THE INPUT:
....................

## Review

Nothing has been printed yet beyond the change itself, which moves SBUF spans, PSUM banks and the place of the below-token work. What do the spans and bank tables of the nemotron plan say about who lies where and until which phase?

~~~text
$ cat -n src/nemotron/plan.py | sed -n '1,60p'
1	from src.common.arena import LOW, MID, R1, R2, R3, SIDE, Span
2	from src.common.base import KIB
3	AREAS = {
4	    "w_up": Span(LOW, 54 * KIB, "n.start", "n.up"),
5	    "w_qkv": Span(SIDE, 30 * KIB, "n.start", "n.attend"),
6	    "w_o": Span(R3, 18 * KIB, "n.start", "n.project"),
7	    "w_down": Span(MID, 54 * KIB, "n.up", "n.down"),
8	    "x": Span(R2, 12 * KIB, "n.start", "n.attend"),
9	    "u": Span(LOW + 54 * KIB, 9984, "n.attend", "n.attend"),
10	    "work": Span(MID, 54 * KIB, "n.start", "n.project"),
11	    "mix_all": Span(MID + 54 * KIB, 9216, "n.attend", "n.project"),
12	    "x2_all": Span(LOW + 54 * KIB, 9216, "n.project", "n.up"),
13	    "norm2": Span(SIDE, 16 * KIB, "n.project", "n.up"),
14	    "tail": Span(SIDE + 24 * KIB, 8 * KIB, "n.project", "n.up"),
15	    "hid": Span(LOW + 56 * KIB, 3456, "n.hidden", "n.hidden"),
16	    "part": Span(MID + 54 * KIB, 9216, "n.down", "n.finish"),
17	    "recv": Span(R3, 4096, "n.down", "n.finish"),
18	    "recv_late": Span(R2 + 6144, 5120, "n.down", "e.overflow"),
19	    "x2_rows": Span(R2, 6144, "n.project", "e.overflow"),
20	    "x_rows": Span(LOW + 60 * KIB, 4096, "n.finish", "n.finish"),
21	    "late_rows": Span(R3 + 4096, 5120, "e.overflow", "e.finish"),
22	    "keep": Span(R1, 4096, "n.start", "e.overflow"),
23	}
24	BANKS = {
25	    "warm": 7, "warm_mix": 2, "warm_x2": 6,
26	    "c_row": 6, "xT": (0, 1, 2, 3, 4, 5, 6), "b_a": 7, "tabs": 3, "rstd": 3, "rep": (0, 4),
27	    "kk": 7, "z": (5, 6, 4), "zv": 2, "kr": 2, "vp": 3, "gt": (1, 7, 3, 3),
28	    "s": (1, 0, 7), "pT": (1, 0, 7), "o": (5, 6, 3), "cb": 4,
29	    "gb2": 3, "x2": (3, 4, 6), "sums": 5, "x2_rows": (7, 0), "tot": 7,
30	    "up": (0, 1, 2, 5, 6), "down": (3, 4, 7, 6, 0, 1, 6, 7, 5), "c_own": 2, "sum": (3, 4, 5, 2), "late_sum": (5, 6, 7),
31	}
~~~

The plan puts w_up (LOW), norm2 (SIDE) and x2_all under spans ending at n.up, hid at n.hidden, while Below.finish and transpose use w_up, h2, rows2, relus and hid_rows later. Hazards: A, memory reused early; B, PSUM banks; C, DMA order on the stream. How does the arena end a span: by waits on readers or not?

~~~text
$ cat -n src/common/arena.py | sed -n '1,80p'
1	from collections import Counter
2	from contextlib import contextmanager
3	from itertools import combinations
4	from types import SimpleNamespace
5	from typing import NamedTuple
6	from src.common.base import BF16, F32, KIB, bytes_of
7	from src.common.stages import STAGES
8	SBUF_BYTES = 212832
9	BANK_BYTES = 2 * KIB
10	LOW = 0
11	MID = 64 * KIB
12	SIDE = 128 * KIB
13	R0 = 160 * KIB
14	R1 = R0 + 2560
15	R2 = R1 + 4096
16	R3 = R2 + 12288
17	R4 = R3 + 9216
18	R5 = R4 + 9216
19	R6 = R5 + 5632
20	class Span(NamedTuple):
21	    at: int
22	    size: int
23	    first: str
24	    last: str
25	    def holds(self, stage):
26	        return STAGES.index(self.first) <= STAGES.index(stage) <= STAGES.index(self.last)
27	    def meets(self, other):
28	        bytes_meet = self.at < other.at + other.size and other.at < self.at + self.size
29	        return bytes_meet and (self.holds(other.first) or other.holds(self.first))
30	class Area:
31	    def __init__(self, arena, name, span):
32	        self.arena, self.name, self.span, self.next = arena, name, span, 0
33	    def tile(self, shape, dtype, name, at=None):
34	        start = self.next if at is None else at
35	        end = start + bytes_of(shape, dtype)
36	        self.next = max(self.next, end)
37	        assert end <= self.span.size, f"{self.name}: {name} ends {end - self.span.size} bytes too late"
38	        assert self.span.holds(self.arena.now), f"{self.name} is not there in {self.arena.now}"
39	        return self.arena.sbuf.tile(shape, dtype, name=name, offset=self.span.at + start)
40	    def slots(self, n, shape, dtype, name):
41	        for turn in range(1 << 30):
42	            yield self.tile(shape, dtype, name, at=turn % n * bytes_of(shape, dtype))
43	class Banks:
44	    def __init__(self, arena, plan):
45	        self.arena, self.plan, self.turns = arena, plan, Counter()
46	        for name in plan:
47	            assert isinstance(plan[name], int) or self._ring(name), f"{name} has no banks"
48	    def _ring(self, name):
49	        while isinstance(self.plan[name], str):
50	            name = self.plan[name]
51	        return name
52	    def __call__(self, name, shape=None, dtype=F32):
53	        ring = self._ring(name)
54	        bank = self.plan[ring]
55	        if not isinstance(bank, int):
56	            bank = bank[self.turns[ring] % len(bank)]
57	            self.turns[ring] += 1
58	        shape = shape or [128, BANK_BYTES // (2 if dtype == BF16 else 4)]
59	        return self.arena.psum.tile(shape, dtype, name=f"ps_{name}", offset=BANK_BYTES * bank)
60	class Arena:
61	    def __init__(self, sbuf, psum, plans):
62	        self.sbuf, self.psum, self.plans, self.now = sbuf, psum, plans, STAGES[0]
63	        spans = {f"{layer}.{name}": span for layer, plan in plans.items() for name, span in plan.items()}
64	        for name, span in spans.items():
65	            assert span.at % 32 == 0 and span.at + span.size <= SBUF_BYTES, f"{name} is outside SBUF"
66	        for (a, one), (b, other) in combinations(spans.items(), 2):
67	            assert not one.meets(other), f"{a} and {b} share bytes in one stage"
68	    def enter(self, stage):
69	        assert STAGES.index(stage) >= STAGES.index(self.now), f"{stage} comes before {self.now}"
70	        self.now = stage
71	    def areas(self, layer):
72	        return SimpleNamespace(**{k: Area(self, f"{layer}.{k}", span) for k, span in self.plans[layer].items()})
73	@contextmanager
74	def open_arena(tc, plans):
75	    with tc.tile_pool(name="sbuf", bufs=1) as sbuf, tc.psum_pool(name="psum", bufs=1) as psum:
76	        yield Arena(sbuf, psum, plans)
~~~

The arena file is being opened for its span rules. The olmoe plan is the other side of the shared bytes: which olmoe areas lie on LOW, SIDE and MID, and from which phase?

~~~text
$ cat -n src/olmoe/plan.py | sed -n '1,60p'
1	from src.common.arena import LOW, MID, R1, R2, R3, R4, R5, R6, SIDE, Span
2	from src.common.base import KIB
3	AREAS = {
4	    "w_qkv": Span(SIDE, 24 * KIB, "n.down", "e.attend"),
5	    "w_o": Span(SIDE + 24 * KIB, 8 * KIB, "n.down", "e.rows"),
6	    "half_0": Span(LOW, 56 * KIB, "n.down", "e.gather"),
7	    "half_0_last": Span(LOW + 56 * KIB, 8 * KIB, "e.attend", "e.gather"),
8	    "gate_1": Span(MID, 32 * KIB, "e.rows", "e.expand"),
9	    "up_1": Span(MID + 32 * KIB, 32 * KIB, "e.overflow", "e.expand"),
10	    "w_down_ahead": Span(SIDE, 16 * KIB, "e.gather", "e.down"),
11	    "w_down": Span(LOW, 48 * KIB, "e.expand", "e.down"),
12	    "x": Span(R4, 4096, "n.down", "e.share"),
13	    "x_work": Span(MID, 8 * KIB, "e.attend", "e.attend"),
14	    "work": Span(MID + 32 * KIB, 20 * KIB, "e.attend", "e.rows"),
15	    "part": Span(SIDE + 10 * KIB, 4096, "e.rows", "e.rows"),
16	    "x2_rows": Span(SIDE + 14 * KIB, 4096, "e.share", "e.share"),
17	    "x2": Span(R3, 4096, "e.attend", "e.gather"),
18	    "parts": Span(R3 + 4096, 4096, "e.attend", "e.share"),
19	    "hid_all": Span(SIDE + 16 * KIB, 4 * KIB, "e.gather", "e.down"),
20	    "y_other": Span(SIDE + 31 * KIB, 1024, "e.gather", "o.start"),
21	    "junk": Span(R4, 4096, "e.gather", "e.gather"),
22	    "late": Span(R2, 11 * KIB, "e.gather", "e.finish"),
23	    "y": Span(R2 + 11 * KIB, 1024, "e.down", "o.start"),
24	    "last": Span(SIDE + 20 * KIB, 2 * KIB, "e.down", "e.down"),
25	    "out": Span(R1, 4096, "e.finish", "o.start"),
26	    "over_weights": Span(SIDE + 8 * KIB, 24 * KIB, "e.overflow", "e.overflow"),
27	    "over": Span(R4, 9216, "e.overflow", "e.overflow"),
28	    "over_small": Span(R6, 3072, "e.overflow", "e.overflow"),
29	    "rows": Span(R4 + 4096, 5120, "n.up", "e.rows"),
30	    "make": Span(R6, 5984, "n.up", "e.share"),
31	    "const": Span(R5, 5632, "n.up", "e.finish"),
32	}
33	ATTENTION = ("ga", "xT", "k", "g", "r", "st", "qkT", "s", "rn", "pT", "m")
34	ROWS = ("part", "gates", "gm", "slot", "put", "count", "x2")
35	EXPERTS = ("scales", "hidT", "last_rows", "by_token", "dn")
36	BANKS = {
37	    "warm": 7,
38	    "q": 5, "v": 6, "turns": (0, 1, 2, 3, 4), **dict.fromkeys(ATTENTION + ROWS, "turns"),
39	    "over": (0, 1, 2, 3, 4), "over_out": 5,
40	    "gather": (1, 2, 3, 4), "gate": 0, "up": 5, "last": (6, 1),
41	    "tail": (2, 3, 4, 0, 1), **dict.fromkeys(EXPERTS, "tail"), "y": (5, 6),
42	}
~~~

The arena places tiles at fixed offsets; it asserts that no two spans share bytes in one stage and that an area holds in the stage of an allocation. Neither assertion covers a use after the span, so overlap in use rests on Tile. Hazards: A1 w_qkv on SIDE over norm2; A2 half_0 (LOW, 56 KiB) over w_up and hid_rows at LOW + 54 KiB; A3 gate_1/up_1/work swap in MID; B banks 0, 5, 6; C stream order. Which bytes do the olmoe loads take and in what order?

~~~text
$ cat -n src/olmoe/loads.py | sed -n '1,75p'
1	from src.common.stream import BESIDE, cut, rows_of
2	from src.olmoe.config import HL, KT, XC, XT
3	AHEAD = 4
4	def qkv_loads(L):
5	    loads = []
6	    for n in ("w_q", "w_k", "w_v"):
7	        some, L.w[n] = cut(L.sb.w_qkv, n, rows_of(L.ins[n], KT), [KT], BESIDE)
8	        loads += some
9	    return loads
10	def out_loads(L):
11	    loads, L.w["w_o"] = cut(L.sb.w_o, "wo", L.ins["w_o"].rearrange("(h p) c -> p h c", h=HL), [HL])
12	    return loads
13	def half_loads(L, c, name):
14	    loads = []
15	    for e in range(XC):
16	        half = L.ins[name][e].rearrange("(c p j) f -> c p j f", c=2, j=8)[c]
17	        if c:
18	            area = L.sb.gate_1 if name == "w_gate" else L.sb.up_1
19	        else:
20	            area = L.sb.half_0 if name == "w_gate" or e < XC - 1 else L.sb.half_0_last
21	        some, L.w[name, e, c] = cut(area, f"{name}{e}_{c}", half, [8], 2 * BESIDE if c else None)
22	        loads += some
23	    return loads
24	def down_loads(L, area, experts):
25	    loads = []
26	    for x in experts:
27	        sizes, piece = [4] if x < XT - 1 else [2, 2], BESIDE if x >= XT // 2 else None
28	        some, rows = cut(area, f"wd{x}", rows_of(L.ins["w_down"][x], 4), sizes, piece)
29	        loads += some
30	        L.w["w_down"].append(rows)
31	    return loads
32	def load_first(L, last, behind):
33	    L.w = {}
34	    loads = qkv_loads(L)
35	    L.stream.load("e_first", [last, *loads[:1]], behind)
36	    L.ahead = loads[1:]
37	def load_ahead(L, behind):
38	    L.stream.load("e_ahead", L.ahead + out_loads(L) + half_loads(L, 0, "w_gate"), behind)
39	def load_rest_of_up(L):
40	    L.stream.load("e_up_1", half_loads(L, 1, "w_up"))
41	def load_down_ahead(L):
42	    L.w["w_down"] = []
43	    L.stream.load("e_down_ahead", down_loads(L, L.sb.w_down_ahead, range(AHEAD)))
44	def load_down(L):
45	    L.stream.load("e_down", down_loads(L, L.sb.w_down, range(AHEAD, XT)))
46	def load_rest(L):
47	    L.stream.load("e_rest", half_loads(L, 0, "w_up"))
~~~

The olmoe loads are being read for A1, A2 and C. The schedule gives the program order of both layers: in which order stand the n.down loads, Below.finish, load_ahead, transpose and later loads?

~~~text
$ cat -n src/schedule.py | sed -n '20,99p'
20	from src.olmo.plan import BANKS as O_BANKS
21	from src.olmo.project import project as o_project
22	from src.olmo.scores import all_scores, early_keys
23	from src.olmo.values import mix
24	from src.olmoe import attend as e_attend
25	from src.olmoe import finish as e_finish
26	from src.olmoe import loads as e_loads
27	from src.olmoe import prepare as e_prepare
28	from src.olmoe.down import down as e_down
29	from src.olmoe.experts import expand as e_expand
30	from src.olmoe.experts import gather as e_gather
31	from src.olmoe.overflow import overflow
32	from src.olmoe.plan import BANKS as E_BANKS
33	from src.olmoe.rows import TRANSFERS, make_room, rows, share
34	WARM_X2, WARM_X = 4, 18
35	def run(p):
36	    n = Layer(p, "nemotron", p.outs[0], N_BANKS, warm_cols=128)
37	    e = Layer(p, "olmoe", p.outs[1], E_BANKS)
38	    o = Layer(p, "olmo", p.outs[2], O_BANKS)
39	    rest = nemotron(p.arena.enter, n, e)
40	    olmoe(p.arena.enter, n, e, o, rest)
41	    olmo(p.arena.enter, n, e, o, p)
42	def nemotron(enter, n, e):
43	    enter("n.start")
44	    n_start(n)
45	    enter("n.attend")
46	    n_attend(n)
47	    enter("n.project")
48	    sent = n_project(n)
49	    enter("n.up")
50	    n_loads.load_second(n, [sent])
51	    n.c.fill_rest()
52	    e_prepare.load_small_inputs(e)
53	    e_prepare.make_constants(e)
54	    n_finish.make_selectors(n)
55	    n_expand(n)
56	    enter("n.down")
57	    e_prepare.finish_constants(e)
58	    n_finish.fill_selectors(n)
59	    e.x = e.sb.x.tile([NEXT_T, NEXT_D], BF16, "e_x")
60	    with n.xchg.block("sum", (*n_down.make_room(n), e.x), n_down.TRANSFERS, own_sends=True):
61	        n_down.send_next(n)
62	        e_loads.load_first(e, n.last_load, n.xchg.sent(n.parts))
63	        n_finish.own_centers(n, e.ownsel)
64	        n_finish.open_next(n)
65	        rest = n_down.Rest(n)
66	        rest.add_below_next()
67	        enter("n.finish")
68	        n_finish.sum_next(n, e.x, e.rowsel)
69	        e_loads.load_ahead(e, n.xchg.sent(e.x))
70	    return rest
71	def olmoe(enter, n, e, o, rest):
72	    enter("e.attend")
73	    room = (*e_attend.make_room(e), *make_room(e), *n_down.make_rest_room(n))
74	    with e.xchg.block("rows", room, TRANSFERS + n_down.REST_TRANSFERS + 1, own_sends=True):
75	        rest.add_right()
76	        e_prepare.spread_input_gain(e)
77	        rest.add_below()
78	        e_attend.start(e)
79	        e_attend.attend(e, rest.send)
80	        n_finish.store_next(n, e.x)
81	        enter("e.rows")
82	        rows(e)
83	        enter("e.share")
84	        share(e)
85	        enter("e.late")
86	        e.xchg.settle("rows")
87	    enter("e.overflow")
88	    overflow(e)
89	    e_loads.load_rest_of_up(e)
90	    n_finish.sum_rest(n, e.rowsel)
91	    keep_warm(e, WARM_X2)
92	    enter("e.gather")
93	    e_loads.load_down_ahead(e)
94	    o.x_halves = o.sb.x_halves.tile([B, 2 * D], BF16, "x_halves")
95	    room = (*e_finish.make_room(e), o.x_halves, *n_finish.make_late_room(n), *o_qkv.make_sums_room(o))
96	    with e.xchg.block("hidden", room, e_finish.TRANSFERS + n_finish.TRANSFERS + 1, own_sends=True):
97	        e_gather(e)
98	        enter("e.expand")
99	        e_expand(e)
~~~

....................

Look above for the line with "Arena(sbuf, psum, plans)" and the line with "Span(SIDE + 8"; transcribe both and all lines in between, exactly, and nothing else.

SOLUTION:
76	        yield Arena(sbuf, psum, plans)
~~~

The arena file is being opened for its span rules. The olmoe plan is the other side of the shared bytes: which olmoe areas lie on LOW, SIDE and MID, and from which phase?

~~~text
$ cat -n src/olmoe/plan.py | sed -n '1,60p'
1	from src.common.arena import LOW, MID, R1, R2, R3, R4, R5, R6, SIDE, Span
2	from src.common.base import KIB
3	AREAS = {
4	    "w_qkv": Span(SIDE, 24 * KIB, "n.down", "e.attend"),
5	    "w_o": Span(SIDE + 24 * KIB, 8 * KIB, "n.down", "e.rows"),
6	    "half_0": Span(LOW, 56 * KIB, "n.down", "e.gather"),
7	    "half_0_last": Span(LOW + 56 * KIB, 8 * KIB, "e.attend", "e.gather"),
8	    "gate_1": Span(MID, 32 * KIB, "e.rows", "e.expand"),
9	    "up_1": Span(MID + 32 * KIB, 32 * KIB, "e.overflow", "e.expand"),
10	    "w_down_ahead": Span(SIDE, 16 * KIB, "e.gather", "e.down"),
11	    "w_down": Span(LOW, 48 * KIB, "e.expand", "e.down"),
12	    "x": Span(R4, 4096, "n.down", "e.share"),
13	    "x_work": Span(MID, 8 * KIB, "e.attend", "e.attend"),
14	    "work": Span(MID + 32 * KIB, 20 * KIB, "e.attend", "e.rows"),
15	    "part": Span(SIDE + 10 * KIB, 4096, "e.rows", "e.rows"),
16	    "x2_rows": Span(SIDE + 14 * KIB, 4096, "e.share", "e.share"),
17	    "x2": Span(R3, 4096, "e.attend", "e.gather"),
18	    "parts": Span(R3 + 4096, 4096, "e.attend", "e.share"),
19	    "hid_all": Span(SIDE + 16 * KIB, 4 * KIB, "e.gather", "e.down"),
20	    "y_other": Span(SIDE + 31 * KIB, 1024, "e.gather", "o.start"),
21	    "junk": Span(R4, 4096, "e.gather", "e.gather"),
22	    "late": Span(R2, 11 * KIB, "e.gather", "e.finish"),
23	    "y": Span(R2 + 11 * KIB, 1024, "e.down", "o.start"),
24	    "last": Span(SIDE + 20 * KIB, 2 * KIB, "e.down", "e.down"),
25	    "out": Span(R1, 4096, "e.finish", "o.start"),
26	    "over_weights": Span(SIDE + 8 * KIB, 24 * KIB, "e.overflow", "e.overflow"),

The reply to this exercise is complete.